- What the task asks
Retype, word for word, every line of the records below starting at the one that contains "7. Do the adaptive" and ending at the one that contains "Index 8 (half"; include both of those lines and nothing more.

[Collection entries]
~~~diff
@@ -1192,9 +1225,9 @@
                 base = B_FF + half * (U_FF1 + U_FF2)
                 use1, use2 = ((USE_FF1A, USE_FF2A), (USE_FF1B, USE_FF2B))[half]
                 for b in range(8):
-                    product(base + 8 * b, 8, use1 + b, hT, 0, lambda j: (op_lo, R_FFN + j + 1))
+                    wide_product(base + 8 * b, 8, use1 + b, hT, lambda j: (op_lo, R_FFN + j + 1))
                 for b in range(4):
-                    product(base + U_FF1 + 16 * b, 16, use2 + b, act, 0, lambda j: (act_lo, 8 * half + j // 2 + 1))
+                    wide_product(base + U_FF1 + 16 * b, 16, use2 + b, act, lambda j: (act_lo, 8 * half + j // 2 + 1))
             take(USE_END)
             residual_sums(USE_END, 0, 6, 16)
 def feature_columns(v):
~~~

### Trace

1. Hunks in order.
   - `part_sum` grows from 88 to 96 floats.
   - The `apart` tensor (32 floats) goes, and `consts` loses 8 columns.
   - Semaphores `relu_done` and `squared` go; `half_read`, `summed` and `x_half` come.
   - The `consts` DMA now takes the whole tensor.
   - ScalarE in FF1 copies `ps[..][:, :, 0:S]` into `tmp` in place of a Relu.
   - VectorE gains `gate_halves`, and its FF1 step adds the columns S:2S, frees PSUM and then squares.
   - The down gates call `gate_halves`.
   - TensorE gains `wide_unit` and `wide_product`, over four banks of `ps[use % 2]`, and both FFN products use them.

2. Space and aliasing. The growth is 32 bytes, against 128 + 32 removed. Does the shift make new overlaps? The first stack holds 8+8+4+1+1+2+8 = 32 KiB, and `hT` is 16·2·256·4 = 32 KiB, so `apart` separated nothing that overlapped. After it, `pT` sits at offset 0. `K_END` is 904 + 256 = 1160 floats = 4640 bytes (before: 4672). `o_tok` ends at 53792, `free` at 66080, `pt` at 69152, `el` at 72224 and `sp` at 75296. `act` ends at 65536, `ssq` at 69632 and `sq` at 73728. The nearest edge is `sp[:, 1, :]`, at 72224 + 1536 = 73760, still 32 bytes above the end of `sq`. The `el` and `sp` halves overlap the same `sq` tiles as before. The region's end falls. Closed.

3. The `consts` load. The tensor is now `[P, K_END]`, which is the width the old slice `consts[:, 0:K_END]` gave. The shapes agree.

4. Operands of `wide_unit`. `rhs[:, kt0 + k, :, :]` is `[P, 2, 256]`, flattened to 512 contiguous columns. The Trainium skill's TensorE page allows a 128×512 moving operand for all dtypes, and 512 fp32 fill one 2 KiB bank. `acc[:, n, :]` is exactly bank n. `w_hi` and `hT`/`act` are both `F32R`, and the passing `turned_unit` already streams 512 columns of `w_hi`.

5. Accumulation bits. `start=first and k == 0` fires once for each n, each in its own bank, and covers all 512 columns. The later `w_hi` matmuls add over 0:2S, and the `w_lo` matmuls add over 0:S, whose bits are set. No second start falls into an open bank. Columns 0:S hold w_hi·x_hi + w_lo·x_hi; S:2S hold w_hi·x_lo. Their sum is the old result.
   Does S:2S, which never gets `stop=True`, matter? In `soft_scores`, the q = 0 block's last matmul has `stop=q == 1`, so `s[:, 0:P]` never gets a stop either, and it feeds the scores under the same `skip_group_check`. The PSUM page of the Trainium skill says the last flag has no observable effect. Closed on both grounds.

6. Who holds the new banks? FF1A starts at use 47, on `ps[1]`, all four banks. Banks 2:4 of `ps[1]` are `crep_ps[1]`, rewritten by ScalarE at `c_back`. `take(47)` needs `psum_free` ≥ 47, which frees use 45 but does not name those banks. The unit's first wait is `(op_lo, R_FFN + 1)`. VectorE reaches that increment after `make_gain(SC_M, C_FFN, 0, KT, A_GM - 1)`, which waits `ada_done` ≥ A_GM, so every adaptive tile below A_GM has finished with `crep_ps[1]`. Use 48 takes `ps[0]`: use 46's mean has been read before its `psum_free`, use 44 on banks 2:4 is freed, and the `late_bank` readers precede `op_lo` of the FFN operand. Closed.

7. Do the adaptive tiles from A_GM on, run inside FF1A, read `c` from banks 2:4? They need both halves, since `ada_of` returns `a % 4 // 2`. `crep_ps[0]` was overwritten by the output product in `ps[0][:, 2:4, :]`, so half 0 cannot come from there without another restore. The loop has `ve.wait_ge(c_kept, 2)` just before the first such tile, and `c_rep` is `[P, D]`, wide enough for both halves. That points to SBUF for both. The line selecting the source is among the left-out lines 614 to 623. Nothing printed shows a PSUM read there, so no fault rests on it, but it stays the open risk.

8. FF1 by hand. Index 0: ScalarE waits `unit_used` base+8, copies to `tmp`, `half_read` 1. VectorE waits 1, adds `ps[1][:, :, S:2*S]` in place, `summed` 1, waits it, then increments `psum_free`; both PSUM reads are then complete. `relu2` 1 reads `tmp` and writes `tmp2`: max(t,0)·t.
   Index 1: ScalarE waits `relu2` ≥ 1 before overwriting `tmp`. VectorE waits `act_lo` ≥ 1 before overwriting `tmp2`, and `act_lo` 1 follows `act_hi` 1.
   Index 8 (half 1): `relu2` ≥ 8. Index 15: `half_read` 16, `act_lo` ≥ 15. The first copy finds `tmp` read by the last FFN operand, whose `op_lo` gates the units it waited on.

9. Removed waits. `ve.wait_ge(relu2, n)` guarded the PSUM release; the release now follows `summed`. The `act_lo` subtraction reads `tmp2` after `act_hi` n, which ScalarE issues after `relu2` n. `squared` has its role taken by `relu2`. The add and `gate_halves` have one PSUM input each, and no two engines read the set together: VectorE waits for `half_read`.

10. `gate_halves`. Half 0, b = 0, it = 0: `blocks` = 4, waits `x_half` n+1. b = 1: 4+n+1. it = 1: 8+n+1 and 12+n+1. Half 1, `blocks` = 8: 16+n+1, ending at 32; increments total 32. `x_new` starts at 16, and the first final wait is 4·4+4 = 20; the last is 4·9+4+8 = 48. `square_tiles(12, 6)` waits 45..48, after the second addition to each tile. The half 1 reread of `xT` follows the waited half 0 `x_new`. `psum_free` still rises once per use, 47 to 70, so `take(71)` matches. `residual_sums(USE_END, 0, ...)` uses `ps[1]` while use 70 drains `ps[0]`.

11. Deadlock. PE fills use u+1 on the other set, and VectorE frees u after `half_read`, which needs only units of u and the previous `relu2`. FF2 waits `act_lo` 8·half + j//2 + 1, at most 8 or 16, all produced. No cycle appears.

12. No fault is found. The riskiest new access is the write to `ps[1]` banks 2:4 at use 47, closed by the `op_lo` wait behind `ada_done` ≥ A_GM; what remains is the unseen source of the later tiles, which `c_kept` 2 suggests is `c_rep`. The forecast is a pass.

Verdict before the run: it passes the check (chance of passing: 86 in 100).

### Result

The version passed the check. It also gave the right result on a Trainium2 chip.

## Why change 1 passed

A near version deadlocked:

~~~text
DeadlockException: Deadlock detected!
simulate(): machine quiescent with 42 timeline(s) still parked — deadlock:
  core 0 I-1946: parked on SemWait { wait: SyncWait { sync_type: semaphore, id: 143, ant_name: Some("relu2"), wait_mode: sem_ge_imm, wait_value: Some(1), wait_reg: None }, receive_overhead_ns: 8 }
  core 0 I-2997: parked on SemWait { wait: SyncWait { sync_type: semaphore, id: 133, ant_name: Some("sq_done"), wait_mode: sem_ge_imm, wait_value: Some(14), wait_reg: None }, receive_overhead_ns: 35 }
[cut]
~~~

==

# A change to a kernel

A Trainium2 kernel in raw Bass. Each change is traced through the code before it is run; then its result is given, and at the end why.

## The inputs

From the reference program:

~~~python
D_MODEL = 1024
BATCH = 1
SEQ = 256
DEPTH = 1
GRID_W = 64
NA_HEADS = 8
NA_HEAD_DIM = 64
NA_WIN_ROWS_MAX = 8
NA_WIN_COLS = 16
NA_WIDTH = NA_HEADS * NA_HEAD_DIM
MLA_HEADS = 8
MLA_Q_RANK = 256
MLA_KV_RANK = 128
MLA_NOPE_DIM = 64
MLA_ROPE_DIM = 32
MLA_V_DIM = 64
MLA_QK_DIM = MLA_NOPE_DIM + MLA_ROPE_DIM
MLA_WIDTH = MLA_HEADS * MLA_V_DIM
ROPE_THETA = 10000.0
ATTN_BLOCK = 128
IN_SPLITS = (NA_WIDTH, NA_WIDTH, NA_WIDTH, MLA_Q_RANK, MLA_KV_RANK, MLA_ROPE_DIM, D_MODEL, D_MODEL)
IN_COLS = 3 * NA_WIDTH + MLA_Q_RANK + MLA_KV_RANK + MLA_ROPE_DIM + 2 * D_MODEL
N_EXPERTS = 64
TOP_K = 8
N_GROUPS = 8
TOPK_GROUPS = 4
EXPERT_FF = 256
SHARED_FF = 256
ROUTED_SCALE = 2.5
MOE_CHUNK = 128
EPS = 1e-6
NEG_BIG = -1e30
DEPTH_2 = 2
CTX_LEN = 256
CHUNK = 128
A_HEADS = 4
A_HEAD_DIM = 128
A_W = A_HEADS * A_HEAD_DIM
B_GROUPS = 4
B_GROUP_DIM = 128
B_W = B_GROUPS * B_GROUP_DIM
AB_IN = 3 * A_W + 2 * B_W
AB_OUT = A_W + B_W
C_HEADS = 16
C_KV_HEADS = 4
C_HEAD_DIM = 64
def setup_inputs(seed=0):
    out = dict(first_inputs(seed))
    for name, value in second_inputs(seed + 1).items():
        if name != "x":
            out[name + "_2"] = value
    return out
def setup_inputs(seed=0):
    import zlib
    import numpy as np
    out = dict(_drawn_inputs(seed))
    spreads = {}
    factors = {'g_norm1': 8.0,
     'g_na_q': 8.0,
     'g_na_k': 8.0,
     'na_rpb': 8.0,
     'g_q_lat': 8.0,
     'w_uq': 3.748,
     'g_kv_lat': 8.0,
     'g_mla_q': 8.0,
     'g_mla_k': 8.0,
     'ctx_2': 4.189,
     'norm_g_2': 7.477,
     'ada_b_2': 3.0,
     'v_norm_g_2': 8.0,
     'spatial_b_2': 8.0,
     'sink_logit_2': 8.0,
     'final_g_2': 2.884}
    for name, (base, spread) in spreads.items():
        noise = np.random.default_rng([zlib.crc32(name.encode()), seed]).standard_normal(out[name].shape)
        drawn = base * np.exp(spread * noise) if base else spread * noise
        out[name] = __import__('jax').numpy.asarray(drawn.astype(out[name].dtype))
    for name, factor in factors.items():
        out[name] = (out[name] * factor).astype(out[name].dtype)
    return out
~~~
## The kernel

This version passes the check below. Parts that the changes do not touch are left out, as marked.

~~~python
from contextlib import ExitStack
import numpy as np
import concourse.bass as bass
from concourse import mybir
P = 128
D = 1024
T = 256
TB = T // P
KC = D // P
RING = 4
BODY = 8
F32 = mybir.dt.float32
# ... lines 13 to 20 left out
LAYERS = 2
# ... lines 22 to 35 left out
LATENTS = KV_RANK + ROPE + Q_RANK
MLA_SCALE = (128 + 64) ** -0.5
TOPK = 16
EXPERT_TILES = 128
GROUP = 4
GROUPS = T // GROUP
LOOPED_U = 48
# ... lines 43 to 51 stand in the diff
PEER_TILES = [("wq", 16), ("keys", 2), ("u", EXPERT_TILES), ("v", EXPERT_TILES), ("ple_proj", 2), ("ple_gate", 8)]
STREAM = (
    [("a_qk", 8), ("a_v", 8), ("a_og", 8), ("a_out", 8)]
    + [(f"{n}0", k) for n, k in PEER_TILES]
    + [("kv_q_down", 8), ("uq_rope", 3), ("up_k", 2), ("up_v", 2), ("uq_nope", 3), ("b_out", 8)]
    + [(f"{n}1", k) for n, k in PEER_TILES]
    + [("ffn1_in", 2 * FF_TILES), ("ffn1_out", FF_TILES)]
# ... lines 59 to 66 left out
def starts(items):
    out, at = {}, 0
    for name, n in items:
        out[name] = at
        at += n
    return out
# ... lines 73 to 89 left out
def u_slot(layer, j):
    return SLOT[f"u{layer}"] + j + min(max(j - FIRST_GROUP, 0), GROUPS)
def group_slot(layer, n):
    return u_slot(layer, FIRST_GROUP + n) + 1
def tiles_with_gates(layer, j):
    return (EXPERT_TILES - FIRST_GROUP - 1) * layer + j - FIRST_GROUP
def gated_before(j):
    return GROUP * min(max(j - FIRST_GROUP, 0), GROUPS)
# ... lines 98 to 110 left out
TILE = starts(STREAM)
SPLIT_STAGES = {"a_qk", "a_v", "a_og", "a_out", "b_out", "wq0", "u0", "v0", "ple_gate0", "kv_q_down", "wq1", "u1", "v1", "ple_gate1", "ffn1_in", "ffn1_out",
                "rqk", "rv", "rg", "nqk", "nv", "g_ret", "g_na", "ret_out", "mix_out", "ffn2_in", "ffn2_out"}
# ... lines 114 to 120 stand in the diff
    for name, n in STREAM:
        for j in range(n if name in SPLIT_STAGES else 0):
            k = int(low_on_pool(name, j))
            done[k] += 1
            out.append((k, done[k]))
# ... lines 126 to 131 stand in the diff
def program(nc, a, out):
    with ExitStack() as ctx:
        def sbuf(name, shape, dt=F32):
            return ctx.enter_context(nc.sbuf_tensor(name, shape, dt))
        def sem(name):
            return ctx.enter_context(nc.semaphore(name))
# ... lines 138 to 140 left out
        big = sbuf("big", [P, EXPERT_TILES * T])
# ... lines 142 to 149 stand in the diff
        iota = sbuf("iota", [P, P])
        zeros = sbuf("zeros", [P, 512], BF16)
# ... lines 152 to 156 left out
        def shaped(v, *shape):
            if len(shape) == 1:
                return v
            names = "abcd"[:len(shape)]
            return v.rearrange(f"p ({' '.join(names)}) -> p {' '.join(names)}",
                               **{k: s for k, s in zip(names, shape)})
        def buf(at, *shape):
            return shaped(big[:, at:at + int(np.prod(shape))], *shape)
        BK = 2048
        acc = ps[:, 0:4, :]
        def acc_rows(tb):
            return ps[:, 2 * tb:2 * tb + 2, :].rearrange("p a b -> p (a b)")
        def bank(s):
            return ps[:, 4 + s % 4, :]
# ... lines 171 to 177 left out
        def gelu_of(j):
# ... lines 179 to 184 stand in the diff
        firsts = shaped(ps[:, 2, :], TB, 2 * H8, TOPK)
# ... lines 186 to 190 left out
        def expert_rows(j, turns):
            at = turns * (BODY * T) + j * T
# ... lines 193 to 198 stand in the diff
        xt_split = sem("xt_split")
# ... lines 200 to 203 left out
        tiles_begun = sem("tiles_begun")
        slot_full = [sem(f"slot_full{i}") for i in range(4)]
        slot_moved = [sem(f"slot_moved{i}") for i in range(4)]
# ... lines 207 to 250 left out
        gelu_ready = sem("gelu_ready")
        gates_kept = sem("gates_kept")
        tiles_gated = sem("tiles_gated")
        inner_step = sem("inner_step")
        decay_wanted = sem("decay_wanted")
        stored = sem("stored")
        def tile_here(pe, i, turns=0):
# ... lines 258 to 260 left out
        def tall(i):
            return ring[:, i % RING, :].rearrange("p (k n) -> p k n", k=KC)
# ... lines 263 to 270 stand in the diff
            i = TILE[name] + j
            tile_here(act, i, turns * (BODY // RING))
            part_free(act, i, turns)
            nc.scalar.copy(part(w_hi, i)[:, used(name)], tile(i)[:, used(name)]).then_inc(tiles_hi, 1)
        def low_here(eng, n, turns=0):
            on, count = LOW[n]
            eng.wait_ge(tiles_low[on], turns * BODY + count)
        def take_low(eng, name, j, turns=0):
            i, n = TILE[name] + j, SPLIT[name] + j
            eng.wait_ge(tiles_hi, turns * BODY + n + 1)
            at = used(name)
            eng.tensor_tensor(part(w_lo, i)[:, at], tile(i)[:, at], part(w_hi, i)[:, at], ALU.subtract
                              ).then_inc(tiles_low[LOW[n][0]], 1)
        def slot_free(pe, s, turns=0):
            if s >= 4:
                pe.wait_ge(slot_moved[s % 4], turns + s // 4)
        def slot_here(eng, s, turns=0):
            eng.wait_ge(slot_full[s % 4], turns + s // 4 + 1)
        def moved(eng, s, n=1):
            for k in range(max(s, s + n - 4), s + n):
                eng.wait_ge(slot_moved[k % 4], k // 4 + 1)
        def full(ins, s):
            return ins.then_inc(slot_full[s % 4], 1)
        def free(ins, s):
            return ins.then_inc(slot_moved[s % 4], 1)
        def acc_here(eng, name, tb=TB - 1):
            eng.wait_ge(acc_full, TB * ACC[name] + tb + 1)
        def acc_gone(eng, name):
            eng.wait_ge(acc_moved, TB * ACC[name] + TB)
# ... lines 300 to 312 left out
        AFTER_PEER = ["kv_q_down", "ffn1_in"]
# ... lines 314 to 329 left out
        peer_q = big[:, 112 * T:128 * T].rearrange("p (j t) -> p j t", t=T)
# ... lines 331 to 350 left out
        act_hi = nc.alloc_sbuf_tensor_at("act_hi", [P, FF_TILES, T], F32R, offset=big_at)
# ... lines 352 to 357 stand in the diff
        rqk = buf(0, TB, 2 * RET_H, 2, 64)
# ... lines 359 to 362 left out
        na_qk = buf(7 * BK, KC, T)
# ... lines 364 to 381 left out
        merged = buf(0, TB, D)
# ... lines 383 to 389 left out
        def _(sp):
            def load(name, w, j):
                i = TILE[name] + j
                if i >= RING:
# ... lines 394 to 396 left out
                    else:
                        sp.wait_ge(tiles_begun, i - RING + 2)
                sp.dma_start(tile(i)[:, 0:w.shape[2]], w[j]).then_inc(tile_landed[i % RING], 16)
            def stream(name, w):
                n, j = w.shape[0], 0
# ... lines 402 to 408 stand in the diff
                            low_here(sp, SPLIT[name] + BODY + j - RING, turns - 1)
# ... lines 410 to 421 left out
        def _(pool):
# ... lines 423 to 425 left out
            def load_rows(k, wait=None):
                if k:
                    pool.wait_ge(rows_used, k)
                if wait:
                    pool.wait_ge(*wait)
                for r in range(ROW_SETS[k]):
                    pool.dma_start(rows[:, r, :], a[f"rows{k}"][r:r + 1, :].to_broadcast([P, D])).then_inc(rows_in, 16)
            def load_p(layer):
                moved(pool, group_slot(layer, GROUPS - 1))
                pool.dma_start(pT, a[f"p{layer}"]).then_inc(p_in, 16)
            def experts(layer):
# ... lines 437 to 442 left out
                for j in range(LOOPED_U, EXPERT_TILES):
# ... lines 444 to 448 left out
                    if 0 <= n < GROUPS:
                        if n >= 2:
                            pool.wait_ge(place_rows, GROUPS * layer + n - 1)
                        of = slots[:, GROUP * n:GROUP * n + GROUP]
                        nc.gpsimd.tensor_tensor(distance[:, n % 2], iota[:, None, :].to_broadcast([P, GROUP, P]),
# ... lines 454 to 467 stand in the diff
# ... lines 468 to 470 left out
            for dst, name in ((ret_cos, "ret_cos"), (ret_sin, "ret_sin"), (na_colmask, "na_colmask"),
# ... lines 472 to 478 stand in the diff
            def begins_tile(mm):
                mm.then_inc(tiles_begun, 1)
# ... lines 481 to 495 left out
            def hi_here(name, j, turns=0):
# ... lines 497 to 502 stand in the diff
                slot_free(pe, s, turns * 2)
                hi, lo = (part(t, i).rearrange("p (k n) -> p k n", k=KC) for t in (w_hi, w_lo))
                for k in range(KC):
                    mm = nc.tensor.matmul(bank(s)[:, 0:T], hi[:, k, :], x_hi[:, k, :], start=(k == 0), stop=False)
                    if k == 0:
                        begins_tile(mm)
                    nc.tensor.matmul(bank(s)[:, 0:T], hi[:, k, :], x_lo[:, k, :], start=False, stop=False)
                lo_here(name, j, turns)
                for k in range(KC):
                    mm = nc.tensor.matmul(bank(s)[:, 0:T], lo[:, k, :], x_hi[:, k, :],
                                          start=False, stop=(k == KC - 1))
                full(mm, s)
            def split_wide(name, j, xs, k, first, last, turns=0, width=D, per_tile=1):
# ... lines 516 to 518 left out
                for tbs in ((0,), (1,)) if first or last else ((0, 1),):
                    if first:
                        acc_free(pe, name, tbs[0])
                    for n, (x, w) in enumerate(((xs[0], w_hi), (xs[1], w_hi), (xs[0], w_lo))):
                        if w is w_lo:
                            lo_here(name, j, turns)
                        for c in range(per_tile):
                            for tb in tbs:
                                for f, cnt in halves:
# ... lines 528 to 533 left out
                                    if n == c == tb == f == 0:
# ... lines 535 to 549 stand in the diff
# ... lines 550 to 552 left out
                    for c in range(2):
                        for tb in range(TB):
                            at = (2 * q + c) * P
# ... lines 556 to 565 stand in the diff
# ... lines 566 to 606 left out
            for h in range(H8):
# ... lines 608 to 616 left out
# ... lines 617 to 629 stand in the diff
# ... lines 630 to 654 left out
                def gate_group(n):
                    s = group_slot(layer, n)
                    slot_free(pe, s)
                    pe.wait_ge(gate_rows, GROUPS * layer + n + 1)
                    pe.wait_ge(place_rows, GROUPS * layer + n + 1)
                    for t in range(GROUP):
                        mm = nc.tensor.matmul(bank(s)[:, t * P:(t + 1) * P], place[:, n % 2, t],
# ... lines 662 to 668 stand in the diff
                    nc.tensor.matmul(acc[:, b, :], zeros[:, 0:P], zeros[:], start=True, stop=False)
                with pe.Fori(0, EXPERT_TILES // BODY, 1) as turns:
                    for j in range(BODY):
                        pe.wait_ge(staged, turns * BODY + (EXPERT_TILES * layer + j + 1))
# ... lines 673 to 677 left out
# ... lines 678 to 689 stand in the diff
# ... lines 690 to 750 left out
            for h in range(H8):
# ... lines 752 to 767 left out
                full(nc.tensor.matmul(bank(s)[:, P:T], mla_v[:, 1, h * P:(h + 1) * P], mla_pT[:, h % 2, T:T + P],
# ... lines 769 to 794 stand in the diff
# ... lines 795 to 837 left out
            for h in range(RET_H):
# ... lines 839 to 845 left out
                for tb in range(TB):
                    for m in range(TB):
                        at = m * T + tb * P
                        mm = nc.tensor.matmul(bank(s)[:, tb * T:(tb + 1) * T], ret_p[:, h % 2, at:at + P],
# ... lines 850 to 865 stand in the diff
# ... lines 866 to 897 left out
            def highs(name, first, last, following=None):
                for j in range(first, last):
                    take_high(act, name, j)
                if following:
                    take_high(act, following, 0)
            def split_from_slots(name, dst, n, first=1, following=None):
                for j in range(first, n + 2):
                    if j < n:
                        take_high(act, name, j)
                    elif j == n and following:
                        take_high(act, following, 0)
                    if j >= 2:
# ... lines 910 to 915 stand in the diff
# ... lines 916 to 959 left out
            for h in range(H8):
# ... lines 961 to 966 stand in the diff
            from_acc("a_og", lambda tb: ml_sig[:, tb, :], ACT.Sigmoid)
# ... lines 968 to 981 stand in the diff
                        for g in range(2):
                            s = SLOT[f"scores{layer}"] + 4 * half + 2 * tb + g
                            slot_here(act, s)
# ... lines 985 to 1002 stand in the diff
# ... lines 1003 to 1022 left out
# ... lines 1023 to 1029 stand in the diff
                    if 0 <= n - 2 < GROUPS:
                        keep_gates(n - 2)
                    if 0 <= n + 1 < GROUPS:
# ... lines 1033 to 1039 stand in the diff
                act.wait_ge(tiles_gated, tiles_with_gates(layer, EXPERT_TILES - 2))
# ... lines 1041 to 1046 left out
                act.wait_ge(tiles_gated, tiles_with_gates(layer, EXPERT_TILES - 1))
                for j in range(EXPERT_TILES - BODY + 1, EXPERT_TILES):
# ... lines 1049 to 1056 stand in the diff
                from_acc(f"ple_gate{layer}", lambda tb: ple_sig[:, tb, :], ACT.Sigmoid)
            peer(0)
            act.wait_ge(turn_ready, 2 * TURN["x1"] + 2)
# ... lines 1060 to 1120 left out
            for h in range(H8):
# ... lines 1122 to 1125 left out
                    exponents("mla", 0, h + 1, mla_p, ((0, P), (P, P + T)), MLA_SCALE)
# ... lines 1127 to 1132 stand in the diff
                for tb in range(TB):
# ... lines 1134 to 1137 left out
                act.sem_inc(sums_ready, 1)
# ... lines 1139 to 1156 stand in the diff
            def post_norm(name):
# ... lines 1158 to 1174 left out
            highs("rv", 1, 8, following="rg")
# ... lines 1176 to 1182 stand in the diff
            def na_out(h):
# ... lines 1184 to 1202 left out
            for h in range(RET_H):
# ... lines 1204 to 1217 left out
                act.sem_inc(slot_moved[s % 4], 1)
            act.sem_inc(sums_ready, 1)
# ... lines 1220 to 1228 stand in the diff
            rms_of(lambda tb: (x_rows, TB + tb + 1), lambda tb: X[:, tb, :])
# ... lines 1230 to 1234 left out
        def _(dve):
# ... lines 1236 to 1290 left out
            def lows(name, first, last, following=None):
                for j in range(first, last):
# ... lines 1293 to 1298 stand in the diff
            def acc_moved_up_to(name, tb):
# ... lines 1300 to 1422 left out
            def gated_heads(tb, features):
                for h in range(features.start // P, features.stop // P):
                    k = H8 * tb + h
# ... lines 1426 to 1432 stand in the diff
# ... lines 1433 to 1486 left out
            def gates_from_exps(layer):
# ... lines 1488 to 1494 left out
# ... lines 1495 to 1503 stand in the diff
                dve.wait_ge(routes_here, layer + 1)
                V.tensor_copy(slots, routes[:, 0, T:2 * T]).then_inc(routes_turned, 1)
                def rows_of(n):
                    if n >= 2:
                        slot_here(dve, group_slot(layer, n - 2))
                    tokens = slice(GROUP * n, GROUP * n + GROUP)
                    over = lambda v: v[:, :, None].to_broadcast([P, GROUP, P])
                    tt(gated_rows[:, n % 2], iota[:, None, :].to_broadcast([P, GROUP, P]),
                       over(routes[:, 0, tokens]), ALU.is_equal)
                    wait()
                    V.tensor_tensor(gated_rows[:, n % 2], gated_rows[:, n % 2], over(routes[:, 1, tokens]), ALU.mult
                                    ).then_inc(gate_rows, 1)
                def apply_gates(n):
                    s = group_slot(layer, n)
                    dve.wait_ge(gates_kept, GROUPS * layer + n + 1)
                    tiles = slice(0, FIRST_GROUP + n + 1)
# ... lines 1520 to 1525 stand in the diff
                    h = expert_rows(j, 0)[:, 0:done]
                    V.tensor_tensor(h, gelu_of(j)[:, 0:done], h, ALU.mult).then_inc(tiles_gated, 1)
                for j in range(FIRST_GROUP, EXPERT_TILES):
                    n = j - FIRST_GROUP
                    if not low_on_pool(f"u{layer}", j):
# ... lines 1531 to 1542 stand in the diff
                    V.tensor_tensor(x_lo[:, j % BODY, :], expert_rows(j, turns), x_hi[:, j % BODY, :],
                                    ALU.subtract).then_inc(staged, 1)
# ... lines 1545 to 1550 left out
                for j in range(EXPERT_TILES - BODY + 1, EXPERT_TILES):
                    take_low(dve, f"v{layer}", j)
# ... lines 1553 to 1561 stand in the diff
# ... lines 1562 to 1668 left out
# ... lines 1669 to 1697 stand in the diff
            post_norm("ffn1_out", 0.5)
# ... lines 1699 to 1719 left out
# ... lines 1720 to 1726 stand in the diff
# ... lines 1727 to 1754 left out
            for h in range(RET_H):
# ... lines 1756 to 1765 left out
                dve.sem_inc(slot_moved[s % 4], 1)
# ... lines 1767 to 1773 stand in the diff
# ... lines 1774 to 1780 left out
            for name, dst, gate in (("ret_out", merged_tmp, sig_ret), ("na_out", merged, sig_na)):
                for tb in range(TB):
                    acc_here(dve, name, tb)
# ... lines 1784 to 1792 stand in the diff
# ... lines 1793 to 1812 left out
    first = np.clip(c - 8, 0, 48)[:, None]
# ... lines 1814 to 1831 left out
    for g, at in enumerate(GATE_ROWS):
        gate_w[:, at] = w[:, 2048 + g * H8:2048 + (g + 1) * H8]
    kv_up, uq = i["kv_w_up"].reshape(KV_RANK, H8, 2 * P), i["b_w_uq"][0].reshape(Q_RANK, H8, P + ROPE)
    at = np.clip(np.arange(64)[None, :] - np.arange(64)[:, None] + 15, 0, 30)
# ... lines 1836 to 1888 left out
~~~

- Task output
7. Do the adaptive tiles from A_GM on, run inside FF1A, read `c` from banks 2:4? They need both halves, since `ada_of` returns `a % 4 // 2`. `crep_ps[0]` was overwritten by the output product in `ps[0][:, 2:4, :]`, so half 0 cannot come from there without another restore. The loop has `ve.wait_ge(c_kept, 2)` just before the first such tile, and `c_rep` is `[P, D]`, wide enough for both halves. That points to SBUF for both. The line selecting the source is among the left-out lines 614 to 623. Nothing printed shows a PSUM read there, so no fault rests on it, but it stays the open risk.

8. FF1 by hand. Index 0: ScalarE waits `unit_used` base+8, copies to `tmp`, `half_read` 1. VectorE waits 1, adds `ps[1][:, :, S:2*S]` in place, `summed` 1, waits it, then increments `psum_free`; both PSUM reads are then complete. `relu2` 1 reads `tmp` and writes `tmp2`: max(t,0)·t.
   Index 1: ScalarE waits `relu2` ≥ 1 before overwriting `tmp`. VectorE waits `act_lo` ≥ 1 before overwriting `tmp2`, and `act_lo` 1 follows `act_hi` 1.
   Index 8 (half 1): `relu2` ≥ 8. Index 15: `half_read` 16, `act_lo` ≥ 15. The first copy finds `tmp` read by the last FFN operand, whose `op_lo` gates the units it waited on.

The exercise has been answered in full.